Exercise requirements
When you reach the line that contains "- PE, ACT and" in the data below, start reproducing lines exactly, and stop after the line that contains "2. Counters shared".

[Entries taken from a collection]
────────

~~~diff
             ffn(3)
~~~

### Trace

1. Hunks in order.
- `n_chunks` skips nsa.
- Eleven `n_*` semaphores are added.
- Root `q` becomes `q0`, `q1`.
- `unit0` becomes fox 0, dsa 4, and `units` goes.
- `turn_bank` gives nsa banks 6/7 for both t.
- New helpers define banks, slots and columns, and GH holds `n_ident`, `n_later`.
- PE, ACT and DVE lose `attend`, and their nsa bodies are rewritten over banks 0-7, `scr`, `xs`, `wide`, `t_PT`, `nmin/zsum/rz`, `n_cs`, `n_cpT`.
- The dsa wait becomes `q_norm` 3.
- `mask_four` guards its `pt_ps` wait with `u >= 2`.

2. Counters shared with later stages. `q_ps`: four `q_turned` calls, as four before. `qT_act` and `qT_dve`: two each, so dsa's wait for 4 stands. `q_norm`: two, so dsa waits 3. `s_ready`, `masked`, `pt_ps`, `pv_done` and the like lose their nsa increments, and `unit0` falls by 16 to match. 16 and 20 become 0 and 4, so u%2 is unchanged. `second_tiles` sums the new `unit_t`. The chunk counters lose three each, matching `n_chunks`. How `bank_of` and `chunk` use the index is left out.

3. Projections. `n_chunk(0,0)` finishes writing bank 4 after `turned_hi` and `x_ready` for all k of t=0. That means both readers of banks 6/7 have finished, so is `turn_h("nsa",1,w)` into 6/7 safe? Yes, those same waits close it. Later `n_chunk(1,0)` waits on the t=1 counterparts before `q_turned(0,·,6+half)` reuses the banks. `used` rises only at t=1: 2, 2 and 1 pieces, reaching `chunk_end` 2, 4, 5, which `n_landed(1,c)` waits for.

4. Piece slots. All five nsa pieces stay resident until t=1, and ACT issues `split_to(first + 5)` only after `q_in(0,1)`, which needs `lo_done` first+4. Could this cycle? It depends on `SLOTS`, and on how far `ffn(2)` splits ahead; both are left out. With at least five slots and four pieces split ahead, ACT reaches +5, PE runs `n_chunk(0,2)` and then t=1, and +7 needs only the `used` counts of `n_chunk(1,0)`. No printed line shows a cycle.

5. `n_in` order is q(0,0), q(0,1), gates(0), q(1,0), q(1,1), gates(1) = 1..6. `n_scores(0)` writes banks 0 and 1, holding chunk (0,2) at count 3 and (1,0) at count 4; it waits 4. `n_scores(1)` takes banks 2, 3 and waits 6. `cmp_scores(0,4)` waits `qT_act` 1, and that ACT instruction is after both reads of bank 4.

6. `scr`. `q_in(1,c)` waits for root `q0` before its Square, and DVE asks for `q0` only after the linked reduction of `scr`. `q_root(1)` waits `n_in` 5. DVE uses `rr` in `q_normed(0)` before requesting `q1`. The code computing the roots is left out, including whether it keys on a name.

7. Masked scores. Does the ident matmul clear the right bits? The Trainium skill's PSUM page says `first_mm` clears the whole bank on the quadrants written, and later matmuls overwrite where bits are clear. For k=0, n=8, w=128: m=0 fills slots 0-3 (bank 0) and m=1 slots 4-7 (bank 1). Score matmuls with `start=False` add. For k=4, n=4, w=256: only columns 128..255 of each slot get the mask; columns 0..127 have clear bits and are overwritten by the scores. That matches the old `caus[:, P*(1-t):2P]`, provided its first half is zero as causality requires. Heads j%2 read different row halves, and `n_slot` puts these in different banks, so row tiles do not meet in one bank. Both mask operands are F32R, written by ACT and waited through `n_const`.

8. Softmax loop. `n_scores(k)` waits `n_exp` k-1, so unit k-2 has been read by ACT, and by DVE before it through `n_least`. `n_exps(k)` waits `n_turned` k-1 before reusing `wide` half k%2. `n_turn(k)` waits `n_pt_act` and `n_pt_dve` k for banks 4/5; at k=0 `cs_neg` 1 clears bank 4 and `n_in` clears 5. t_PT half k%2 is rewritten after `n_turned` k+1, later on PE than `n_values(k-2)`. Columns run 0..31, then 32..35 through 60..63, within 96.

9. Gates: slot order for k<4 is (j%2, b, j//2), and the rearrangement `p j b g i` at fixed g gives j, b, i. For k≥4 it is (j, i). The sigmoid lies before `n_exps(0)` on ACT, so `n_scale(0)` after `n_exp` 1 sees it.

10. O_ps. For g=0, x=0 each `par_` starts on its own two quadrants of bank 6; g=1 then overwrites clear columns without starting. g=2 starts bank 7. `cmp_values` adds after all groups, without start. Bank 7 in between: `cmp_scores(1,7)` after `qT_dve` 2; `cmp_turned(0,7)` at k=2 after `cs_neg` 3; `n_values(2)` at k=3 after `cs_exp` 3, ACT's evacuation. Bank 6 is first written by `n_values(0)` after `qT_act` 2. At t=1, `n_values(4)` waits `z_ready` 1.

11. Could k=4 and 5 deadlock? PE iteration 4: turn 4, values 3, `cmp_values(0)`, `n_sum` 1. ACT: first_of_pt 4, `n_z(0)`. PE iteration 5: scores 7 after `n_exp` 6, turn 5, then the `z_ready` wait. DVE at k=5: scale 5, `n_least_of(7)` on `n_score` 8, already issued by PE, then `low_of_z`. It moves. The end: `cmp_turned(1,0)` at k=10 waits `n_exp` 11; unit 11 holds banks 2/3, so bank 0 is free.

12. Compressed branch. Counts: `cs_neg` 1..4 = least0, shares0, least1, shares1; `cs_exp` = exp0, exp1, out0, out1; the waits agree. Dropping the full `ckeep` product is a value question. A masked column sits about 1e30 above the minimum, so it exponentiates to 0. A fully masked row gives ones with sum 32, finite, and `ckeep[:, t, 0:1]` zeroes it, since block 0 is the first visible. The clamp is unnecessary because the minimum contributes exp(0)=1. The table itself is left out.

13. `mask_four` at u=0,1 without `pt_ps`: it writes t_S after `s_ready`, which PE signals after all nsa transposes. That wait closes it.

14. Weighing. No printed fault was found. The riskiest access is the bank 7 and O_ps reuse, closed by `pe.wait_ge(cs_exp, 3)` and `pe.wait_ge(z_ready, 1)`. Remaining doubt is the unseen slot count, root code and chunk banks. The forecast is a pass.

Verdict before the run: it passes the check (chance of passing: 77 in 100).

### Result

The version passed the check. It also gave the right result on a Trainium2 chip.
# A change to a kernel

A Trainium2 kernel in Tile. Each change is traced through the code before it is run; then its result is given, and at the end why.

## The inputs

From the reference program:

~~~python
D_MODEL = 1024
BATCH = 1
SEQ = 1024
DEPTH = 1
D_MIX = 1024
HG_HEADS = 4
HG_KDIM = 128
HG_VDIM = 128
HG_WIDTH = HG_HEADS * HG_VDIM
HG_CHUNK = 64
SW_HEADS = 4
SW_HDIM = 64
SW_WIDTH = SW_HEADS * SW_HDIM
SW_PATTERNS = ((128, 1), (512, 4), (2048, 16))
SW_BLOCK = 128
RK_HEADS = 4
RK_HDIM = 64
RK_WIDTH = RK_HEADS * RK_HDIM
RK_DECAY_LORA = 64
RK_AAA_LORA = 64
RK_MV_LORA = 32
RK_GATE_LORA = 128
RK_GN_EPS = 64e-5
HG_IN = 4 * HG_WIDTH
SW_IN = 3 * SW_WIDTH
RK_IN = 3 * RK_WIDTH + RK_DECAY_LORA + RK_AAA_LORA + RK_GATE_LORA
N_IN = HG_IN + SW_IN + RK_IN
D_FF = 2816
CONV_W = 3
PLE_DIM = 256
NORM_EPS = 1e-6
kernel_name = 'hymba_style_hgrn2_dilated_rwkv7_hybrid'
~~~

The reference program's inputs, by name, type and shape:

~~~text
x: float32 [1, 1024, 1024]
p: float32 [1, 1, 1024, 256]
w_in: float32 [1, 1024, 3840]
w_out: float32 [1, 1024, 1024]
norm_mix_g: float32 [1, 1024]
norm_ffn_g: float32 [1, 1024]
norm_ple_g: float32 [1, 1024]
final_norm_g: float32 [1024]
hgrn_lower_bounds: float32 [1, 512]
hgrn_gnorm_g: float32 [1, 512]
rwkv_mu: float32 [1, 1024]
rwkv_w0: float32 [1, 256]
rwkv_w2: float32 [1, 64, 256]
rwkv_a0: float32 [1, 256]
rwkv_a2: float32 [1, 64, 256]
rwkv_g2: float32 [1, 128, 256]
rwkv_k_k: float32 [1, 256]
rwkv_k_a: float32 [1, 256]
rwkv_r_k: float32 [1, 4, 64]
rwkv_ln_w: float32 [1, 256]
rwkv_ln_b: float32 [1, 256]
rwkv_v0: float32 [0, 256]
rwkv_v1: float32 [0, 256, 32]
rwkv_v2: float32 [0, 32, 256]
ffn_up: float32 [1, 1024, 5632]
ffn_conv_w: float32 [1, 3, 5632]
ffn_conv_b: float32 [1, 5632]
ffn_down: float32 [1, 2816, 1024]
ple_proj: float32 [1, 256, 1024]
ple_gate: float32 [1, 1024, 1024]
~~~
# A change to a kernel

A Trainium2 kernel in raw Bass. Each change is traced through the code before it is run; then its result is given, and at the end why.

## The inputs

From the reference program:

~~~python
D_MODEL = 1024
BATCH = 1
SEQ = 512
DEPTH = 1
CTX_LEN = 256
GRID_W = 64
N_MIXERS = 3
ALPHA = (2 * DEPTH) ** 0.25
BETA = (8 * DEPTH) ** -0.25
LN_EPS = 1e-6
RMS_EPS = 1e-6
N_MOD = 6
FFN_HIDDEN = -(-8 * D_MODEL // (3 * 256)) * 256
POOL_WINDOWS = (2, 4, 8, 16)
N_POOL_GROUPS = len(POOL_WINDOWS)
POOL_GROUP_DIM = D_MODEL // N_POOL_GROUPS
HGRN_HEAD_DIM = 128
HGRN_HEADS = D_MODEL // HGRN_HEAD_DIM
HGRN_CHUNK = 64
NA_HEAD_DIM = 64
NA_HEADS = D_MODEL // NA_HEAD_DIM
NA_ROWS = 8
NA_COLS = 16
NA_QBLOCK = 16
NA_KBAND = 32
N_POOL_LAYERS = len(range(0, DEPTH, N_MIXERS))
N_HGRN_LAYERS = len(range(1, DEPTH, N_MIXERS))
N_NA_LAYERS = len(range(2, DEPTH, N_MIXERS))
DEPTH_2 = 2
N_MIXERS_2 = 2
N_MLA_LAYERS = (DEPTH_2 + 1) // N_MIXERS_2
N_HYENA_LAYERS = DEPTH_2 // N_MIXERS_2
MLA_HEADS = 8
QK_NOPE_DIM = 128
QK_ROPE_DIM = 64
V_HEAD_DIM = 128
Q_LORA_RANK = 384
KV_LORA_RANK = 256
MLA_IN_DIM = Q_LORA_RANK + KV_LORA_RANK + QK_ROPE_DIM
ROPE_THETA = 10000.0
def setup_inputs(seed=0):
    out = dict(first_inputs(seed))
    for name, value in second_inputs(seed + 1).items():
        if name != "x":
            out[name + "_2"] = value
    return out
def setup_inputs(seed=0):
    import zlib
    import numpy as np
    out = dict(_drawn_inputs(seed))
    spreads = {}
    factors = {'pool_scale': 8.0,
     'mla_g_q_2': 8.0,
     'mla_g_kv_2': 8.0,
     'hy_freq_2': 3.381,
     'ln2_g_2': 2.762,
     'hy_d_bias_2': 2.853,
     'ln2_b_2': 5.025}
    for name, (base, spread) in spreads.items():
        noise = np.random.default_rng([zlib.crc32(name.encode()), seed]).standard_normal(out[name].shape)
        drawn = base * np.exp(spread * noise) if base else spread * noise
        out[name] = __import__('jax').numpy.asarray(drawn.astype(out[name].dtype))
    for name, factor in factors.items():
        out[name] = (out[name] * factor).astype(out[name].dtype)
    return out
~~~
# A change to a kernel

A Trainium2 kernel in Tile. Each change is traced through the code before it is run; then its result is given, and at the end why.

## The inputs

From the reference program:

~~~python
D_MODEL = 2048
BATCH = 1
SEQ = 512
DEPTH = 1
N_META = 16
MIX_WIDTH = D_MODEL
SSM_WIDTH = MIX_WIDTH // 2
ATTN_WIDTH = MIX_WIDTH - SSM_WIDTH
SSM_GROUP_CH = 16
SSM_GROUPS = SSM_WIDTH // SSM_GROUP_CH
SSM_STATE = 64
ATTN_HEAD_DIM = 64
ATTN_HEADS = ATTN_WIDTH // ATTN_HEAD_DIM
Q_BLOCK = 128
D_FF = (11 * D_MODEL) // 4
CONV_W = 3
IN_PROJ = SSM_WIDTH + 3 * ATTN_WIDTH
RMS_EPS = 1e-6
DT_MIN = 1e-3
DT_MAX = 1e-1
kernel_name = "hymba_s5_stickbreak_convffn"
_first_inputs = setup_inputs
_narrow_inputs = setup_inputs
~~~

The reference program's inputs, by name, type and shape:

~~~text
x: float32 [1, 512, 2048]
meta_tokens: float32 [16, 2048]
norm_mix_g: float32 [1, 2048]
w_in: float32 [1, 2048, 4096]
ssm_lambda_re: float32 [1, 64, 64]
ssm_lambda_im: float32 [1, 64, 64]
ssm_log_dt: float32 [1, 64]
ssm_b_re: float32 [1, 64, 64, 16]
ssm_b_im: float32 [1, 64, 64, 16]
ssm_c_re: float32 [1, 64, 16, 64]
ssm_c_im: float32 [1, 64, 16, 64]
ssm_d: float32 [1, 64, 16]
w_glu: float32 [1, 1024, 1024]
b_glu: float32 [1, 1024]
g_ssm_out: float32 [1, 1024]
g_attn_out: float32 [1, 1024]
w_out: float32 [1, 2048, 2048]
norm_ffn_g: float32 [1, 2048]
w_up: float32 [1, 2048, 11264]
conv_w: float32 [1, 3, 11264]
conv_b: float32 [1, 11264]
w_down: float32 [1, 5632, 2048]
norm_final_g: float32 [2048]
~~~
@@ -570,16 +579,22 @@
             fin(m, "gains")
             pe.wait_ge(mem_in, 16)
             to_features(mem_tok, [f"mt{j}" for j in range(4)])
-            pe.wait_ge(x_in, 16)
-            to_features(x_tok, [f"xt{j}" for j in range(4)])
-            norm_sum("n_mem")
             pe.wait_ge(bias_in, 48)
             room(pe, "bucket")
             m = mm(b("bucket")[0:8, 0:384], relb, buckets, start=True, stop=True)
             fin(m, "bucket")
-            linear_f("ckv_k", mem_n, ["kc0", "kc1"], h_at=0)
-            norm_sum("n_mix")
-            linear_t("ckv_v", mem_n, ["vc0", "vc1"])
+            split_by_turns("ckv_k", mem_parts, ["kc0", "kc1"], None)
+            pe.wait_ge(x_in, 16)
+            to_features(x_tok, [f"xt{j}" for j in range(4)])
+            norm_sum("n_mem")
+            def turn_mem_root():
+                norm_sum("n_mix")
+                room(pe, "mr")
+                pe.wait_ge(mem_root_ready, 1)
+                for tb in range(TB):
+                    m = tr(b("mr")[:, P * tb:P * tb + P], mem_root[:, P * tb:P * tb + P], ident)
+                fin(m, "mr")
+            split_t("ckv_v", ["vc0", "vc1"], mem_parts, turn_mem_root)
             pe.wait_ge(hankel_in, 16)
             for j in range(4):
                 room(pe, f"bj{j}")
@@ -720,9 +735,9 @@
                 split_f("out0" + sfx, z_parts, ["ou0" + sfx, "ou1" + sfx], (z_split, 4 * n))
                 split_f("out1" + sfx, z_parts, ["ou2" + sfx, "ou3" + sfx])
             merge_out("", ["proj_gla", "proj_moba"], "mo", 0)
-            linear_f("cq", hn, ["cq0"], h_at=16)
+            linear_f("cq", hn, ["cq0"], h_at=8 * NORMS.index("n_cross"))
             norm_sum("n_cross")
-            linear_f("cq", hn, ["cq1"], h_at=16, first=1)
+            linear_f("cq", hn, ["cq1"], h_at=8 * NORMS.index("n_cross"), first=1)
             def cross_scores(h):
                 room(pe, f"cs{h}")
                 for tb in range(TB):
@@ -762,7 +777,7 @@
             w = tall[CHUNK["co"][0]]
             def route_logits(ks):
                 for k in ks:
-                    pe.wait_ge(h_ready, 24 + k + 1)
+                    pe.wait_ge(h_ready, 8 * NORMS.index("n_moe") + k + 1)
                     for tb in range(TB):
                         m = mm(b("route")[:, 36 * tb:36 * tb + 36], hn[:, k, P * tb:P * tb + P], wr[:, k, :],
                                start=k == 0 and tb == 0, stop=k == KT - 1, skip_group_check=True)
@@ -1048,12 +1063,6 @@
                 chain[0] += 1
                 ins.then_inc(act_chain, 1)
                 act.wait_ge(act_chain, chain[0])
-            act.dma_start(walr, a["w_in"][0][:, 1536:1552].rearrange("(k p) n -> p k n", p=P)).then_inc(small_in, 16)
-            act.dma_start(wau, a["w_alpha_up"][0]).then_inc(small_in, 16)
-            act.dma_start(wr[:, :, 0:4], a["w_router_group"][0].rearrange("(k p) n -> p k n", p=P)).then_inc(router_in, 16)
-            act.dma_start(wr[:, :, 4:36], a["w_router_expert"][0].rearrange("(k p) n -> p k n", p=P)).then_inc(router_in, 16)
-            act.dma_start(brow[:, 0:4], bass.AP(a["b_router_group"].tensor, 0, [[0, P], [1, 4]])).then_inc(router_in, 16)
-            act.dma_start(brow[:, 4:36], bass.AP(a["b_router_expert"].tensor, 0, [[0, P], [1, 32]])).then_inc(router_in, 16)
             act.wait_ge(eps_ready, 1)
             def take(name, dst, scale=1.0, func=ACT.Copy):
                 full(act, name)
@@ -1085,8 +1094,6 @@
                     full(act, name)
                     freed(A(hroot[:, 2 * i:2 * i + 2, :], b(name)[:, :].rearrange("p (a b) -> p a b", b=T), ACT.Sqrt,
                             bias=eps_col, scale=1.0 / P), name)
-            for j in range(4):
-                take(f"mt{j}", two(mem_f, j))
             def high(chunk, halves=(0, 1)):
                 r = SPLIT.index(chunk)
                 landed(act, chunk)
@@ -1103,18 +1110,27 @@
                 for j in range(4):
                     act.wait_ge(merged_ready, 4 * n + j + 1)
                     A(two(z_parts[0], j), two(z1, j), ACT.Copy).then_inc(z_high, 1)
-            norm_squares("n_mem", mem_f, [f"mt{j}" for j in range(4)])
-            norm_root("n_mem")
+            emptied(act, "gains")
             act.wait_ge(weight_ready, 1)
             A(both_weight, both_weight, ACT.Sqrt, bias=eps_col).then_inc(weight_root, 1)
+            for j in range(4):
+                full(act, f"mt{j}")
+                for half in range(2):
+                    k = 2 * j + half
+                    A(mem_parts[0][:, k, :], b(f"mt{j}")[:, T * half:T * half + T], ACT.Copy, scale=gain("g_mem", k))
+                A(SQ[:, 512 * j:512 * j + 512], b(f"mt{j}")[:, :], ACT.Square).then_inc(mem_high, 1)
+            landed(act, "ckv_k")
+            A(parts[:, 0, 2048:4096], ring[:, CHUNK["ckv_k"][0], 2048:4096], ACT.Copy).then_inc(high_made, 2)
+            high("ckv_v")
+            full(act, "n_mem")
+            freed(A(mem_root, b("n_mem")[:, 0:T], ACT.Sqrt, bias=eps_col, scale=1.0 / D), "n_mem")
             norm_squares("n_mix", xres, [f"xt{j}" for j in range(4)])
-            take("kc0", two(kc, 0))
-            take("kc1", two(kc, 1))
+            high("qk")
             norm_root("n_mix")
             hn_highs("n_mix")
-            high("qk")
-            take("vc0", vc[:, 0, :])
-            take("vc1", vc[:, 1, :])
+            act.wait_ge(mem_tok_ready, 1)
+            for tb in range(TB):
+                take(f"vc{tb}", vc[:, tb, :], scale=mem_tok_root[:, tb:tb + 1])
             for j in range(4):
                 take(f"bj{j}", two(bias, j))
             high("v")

────────

Task output
- PE, ACT and DVE lose `attend`, and their nsa bodies are rewritten over banks 0-7, `scr`, `xs`, `wide`, `t_PT`, `nmin/zsum/rz`, `n_cs`, `n_cpT`.
- The dsa wait becomes `q_norm` 3.
- `mask_four` guards its `pt_ps` wait with `u >= 2`.

2. Counters shared with later stages. `q_ps`: four `q_turned` calls, as four before. `qT_act` and `qT_dve`: two each, so dsa's wait for 4 stands. `q_norm`: two, so dsa waits 3. `s_ready`, `masked`, `pt_ps`, `pv_done` and the like lose their nsa increments, and `unit0` falls by 16 to match. 16 and 20 become 0 and 4, so u%2 is unchanged. `second_tiles` sums the new `unit_t`. The chunk counters lose three each, matching `n_chunks`. How `bank_of` and `chunk` use the index is left out.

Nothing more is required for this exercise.